**Activity**
Only the number is wanted: how many lines in the material below contain "runs".
--- START ---
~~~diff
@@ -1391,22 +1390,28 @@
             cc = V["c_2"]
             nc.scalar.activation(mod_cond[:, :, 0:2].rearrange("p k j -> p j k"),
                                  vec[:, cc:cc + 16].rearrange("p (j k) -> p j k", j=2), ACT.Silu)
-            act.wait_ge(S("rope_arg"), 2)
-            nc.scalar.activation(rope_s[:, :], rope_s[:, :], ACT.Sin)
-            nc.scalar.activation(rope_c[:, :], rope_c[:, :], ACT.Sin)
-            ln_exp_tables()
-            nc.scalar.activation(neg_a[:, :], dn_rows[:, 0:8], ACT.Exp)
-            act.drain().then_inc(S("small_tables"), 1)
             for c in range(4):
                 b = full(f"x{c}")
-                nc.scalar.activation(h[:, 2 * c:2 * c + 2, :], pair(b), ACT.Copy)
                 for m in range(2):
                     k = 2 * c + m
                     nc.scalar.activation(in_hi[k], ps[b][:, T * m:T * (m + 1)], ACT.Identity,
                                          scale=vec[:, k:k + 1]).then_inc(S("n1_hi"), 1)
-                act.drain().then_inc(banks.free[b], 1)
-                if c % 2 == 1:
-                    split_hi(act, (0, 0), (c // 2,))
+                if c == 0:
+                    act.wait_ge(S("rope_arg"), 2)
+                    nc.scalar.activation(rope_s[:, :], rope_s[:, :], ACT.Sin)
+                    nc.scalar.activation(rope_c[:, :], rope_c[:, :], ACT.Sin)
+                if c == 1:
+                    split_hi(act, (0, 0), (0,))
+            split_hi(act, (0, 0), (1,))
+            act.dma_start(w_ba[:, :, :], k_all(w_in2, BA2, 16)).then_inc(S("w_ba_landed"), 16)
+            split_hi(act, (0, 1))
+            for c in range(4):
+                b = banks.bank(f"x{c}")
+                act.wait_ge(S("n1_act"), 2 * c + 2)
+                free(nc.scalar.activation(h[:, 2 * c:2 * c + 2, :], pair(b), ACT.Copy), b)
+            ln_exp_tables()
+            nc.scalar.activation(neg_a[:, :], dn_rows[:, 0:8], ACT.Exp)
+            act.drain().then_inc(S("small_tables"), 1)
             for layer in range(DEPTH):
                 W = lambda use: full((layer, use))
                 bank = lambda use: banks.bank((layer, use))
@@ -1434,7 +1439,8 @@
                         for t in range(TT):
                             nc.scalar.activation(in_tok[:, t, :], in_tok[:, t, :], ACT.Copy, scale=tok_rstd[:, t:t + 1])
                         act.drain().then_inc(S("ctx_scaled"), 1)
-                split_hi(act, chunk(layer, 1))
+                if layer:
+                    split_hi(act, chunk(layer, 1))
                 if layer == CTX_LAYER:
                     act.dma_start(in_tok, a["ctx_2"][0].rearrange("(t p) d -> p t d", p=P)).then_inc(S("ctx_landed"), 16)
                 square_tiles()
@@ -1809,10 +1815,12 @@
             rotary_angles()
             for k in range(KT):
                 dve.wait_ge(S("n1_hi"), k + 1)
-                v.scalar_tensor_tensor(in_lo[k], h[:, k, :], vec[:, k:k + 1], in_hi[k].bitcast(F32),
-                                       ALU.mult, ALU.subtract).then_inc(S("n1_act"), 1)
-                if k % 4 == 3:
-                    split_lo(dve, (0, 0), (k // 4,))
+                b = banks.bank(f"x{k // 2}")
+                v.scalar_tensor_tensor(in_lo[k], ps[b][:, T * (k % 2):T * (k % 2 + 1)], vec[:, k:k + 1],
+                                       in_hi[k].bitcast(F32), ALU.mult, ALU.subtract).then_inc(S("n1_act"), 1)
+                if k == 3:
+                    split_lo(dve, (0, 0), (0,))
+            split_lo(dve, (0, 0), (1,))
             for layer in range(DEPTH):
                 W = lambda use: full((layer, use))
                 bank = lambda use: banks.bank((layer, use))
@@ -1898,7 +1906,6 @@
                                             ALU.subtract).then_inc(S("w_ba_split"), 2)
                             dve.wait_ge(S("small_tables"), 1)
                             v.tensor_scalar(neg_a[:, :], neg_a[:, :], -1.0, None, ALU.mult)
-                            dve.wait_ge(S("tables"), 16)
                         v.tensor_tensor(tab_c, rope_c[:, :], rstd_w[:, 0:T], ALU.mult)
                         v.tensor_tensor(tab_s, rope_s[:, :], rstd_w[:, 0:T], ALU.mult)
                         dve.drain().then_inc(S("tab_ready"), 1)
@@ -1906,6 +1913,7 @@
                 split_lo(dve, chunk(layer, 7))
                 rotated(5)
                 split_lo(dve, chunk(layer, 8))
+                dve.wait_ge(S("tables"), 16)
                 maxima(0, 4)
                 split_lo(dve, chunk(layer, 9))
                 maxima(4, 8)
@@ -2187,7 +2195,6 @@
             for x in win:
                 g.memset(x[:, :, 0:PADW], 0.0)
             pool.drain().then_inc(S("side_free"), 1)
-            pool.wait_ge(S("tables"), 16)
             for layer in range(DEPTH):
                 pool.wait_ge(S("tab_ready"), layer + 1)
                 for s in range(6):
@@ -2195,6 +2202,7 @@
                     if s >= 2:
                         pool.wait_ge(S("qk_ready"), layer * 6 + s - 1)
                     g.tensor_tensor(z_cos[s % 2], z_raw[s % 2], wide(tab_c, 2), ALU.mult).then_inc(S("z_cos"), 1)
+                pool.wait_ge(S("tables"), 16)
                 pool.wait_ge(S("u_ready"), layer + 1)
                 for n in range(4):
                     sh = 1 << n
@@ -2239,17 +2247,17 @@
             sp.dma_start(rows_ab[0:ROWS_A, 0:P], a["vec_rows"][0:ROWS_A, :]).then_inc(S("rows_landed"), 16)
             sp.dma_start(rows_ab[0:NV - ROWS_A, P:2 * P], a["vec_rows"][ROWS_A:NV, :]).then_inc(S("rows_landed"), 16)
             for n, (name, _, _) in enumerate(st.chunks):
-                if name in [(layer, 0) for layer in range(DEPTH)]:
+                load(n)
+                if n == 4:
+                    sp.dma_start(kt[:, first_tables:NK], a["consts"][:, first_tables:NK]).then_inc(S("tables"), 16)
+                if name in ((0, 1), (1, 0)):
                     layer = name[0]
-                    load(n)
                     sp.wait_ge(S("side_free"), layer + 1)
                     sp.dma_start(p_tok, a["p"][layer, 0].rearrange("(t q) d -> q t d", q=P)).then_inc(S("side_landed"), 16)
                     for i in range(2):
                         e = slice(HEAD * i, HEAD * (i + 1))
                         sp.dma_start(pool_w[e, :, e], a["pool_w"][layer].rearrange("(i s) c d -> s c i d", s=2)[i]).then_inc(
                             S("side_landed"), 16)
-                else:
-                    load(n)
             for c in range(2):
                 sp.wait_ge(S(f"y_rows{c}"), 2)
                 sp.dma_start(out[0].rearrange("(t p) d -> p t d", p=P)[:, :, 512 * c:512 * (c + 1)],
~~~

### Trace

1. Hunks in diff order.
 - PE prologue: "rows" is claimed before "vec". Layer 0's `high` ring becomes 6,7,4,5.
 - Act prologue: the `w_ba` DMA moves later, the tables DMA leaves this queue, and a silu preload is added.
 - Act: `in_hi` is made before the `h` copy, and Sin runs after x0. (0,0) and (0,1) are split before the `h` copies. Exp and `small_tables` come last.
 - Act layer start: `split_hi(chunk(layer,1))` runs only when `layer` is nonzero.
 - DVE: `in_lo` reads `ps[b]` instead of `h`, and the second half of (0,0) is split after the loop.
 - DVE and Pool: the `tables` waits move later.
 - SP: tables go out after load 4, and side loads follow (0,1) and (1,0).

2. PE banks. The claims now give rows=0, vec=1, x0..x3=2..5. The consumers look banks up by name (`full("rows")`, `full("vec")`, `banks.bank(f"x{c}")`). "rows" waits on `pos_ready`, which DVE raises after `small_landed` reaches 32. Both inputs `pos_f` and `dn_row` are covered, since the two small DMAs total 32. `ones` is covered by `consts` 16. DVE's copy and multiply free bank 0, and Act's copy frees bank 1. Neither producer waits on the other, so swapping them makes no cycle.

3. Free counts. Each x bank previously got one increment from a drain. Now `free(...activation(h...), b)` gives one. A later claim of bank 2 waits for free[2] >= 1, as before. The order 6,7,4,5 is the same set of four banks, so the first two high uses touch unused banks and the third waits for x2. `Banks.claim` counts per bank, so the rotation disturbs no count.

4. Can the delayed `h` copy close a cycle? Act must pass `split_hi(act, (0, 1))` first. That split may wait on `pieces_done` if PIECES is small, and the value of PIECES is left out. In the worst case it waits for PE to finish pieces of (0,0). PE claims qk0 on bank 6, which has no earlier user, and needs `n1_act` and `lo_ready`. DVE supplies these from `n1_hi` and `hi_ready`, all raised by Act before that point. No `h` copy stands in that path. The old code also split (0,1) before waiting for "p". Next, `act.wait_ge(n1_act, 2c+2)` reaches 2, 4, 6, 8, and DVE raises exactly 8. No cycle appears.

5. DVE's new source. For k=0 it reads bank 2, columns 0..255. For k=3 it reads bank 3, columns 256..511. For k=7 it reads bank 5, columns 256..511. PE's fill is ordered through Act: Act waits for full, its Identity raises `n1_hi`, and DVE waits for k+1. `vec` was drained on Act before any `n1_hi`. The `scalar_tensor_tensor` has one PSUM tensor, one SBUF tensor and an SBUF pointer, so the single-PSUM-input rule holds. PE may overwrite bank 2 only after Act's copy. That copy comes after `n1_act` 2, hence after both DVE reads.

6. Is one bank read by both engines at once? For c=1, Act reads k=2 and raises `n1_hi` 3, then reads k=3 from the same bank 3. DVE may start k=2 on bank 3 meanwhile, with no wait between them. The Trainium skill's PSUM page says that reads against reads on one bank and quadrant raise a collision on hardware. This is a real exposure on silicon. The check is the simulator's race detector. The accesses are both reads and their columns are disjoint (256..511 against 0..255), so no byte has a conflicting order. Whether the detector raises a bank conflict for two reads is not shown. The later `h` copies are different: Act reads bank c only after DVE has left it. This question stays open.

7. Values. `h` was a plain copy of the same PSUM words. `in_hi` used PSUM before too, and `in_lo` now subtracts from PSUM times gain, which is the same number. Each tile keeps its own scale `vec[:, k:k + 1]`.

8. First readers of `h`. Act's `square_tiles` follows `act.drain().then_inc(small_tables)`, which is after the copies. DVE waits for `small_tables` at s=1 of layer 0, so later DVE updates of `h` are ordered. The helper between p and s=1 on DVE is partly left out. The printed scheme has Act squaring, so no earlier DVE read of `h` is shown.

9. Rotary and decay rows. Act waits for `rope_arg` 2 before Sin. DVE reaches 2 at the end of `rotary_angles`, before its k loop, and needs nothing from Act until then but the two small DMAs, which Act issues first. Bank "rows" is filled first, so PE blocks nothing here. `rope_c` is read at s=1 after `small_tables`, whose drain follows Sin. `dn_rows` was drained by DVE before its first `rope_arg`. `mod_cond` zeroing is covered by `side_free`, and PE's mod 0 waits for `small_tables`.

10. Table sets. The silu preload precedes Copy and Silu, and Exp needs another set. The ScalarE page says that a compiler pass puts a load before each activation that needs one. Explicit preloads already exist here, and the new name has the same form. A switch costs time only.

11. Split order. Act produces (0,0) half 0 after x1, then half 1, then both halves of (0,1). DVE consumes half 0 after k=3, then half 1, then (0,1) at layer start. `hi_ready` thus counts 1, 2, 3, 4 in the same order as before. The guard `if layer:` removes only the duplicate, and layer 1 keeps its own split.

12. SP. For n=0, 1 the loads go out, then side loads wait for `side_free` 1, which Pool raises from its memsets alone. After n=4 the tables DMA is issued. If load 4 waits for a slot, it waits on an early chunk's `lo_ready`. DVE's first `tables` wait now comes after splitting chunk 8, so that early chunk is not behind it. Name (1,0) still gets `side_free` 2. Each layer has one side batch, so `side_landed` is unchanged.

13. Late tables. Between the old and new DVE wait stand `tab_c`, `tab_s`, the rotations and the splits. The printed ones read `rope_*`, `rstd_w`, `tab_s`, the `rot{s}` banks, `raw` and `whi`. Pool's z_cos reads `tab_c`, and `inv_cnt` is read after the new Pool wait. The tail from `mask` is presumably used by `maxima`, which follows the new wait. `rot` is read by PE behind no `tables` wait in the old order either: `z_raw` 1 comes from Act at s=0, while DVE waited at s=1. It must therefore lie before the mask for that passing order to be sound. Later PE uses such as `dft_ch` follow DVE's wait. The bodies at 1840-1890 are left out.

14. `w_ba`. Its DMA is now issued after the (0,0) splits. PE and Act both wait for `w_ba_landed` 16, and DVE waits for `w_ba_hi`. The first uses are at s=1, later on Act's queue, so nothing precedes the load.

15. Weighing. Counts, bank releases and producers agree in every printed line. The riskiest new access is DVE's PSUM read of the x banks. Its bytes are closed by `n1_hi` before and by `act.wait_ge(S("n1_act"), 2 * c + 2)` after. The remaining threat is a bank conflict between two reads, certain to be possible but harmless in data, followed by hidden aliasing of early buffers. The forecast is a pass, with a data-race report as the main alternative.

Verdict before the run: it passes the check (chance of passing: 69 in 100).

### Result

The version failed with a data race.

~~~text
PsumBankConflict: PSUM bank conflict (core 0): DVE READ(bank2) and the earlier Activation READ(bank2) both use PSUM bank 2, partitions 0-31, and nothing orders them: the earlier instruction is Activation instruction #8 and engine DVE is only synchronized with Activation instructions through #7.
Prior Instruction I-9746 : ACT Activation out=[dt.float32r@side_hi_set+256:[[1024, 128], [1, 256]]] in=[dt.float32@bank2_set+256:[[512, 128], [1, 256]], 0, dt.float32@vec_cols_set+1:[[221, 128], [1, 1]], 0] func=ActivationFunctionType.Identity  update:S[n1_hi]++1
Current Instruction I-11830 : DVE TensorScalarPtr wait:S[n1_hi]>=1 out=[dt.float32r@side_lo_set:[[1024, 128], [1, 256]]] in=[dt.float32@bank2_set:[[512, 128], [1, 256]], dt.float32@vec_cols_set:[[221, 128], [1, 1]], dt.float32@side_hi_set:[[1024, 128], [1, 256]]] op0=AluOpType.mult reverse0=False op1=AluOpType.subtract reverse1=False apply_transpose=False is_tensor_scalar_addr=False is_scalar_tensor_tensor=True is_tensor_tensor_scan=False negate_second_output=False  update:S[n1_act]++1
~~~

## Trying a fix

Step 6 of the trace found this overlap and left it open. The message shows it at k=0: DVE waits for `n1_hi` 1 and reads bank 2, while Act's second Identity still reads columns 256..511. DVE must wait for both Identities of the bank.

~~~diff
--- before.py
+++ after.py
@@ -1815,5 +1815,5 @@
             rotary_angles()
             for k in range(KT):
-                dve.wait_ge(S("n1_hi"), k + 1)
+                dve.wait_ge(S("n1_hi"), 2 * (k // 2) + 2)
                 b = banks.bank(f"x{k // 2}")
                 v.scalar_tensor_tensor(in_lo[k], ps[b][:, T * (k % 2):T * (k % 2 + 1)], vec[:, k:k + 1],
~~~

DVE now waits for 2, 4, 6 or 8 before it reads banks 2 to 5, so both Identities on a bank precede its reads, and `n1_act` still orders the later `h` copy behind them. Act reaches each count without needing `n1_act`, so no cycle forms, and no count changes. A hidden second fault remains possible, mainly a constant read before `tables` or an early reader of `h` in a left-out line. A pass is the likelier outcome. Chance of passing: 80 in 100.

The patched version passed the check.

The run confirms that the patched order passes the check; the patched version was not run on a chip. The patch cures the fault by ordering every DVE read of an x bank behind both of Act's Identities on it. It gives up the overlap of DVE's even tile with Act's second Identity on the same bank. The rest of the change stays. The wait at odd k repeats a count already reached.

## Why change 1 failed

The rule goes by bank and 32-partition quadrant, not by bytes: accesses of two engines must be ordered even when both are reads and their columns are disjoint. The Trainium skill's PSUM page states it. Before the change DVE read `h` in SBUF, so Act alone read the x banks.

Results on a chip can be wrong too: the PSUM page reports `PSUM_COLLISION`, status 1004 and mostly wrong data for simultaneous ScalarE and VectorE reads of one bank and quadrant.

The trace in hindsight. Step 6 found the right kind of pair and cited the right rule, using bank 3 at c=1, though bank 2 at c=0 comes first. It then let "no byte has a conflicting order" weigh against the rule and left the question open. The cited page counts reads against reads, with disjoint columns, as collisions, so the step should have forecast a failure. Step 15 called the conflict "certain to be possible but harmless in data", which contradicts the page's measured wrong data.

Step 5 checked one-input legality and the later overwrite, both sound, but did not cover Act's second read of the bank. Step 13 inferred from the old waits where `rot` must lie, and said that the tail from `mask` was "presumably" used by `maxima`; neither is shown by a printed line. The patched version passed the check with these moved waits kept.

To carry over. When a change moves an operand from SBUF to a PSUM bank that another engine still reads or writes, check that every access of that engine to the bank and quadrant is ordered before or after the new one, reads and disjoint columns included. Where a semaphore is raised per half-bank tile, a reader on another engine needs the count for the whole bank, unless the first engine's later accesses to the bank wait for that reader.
--- END ---
**Written answer**
2